═══ Records provided ═══

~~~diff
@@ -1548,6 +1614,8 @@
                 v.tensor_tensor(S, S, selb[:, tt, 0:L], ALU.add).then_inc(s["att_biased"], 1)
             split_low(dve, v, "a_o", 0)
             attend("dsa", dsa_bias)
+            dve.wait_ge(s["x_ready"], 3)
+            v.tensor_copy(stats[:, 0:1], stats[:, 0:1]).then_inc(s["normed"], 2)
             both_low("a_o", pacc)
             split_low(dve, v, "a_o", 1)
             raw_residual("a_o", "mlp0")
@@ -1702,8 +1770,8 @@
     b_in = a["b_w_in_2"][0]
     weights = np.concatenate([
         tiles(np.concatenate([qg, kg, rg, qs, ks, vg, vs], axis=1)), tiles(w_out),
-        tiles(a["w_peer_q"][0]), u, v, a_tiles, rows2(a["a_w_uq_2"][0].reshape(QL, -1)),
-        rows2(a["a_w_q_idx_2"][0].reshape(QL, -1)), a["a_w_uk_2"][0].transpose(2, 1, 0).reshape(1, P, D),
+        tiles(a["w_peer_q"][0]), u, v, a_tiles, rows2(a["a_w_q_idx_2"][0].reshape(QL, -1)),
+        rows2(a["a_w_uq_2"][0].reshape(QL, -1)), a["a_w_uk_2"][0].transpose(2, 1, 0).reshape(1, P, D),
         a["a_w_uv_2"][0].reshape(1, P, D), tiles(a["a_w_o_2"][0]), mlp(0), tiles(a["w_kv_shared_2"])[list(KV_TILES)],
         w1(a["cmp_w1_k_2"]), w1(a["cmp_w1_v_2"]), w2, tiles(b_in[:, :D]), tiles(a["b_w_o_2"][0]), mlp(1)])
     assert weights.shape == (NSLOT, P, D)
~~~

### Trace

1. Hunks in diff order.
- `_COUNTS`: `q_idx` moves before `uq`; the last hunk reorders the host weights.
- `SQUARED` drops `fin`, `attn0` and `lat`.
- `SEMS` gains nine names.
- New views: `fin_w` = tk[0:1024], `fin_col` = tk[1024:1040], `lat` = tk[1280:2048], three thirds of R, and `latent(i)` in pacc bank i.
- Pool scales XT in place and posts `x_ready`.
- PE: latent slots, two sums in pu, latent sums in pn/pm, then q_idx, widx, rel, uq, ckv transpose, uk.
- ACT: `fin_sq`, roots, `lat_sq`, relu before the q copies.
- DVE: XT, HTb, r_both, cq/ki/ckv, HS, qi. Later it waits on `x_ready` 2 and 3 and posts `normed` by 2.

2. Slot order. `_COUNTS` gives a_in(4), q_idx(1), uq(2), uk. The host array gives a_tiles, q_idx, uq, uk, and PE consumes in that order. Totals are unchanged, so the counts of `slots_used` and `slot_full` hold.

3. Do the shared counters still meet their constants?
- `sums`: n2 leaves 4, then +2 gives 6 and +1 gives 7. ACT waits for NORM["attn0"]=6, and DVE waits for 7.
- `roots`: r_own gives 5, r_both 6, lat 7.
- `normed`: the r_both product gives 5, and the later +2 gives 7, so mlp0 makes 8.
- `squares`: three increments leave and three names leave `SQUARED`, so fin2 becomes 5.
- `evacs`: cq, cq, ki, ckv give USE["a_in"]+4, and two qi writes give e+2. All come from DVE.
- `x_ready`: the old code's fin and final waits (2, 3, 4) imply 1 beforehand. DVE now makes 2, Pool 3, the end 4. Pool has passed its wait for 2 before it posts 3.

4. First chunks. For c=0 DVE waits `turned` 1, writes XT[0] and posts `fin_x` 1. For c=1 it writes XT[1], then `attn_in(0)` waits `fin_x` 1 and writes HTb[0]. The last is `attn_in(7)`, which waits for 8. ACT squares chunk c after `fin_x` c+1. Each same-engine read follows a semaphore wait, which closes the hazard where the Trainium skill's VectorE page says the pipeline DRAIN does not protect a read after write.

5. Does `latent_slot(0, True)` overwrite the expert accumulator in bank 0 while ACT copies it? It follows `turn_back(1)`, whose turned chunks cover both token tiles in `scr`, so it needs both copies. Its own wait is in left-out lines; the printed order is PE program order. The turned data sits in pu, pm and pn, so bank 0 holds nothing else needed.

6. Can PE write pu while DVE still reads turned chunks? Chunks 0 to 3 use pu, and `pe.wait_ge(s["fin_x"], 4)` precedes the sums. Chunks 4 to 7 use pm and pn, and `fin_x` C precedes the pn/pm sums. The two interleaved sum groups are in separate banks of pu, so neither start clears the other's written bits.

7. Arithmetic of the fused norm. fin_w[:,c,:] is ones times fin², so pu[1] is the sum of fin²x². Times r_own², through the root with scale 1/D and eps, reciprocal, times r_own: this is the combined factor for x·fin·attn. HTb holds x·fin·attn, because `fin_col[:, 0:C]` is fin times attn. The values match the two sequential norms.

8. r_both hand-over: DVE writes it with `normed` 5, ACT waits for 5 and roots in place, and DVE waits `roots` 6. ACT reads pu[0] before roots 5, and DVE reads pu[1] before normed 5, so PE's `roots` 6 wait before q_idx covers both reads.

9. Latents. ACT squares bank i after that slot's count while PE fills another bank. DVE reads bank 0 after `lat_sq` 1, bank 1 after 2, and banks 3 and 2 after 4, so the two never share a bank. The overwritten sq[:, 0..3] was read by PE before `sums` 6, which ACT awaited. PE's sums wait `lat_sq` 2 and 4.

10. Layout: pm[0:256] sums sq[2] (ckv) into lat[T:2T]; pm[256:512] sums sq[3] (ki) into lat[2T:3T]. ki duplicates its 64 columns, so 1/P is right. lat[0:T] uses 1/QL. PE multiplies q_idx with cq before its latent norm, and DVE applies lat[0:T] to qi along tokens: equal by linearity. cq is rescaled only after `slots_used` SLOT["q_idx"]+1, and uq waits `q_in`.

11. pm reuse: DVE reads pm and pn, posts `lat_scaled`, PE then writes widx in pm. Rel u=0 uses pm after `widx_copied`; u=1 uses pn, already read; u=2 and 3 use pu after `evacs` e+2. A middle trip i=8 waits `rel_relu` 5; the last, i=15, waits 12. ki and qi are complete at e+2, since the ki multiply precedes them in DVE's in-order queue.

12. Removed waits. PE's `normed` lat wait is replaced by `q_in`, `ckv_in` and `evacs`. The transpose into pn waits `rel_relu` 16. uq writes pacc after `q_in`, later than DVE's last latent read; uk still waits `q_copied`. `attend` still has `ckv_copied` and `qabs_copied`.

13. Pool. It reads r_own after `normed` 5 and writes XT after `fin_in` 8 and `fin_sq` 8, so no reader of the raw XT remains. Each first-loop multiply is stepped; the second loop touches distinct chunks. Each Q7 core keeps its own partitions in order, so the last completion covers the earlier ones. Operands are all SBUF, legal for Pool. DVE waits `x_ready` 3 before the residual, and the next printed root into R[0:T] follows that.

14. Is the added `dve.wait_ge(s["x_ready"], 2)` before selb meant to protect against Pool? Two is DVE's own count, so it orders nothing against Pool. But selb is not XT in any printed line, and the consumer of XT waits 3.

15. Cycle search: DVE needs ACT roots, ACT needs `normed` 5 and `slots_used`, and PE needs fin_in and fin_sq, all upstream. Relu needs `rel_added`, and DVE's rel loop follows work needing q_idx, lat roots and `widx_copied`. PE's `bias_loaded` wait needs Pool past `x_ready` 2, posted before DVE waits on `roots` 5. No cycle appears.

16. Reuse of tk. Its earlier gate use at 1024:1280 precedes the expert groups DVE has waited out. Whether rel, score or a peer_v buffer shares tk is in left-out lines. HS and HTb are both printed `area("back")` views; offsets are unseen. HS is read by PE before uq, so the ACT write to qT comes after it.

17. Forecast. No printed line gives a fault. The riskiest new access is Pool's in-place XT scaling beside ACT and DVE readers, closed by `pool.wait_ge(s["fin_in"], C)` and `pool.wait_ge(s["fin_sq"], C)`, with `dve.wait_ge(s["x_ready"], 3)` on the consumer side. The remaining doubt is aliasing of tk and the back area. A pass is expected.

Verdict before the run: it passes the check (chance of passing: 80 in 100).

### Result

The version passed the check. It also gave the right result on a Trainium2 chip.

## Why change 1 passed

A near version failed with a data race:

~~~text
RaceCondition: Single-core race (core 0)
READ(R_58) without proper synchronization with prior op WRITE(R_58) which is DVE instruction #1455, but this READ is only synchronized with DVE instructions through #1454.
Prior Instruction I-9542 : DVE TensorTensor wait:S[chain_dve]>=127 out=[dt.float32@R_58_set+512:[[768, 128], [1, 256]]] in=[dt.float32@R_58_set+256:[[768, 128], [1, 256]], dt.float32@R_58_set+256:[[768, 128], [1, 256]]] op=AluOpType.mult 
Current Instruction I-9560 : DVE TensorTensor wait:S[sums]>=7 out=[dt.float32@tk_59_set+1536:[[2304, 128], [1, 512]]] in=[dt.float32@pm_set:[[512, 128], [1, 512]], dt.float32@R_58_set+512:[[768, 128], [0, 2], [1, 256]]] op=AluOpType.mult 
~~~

═══

§ **Required action**:
Restate exactly the records above from their first line through the line that holds "gains nine names.", please, including both and leaving out all others.

§ **Answer for the task**:
~~~diff
@@ -1548,6 +1614,8 @@
                 v.tensor_tensor(S, S, selb[:, tt, 0:L], ALU.add).then_inc(s["att_biased"], 1)
             split_low(dve, v, "a_o", 0)
             attend("dsa", dsa_bias)
+            dve.wait_ge(s["x_ready"], 3)
+            v.tensor_copy(stats[:, 0:1], stats[:, 0:1]).then_inc(s["normed"], 2)
             both_low("a_o", pacc)
             split_low(dve, v, "a_o", 1)
             raw_residual("a_o", "mlp0")
@@ -1702,8 +1770,8 @@
     b_in = a["b_w_in_2"][0]
     weights = np.concatenate([
         tiles(np.concatenate([qg, kg, rg, qs, ks, vg, vs], axis=1)), tiles(w_out),
-        tiles(a["w_peer_q"][0]), u, v, a_tiles, rows2(a["a_w_uq_2"][0].reshape(QL, -1)),
-        rows2(a["a_w_q_idx_2"][0].reshape(QL, -1)), a["a_w_uk_2"][0].transpose(2, 1, 0).reshape(1, P, D),
+        tiles(a["w_peer_q"][0]), u, v, a_tiles, rows2(a["a_w_q_idx_2"][0].reshape(QL, -1)),
+        rows2(a["a_w_uq_2"][0].reshape(QL, -1)), a["a_w_uk_2"][0].transpose(2, 1, 0).reshape(1, P, D),
         a["a_w_uv_2"][0].reshape(1, P, D), tiles(a["a_w_o_2"][0]), mlp(0), tiles(a["w_kv_shared_2"])[list(KV_TILES)],
         w1(a["cmp_w1_k_2"]), w1(a["cmp_w1_v_2"]), w2, tiles(b_in[:, :D]), tiles(a["b_w_o_2"][0]), mlp(1)])
     assert weights.shape == (NSLOT, P, D)
~~~

### Trace

1. Hunks in diff order.
- `_COUNTS`: `q_idx` moves before `uq`; the last hunk reorders the host weights.
- `SQUARED` drops `fin`, `attn0` and `lat`.
- `SEMS` gains nine names.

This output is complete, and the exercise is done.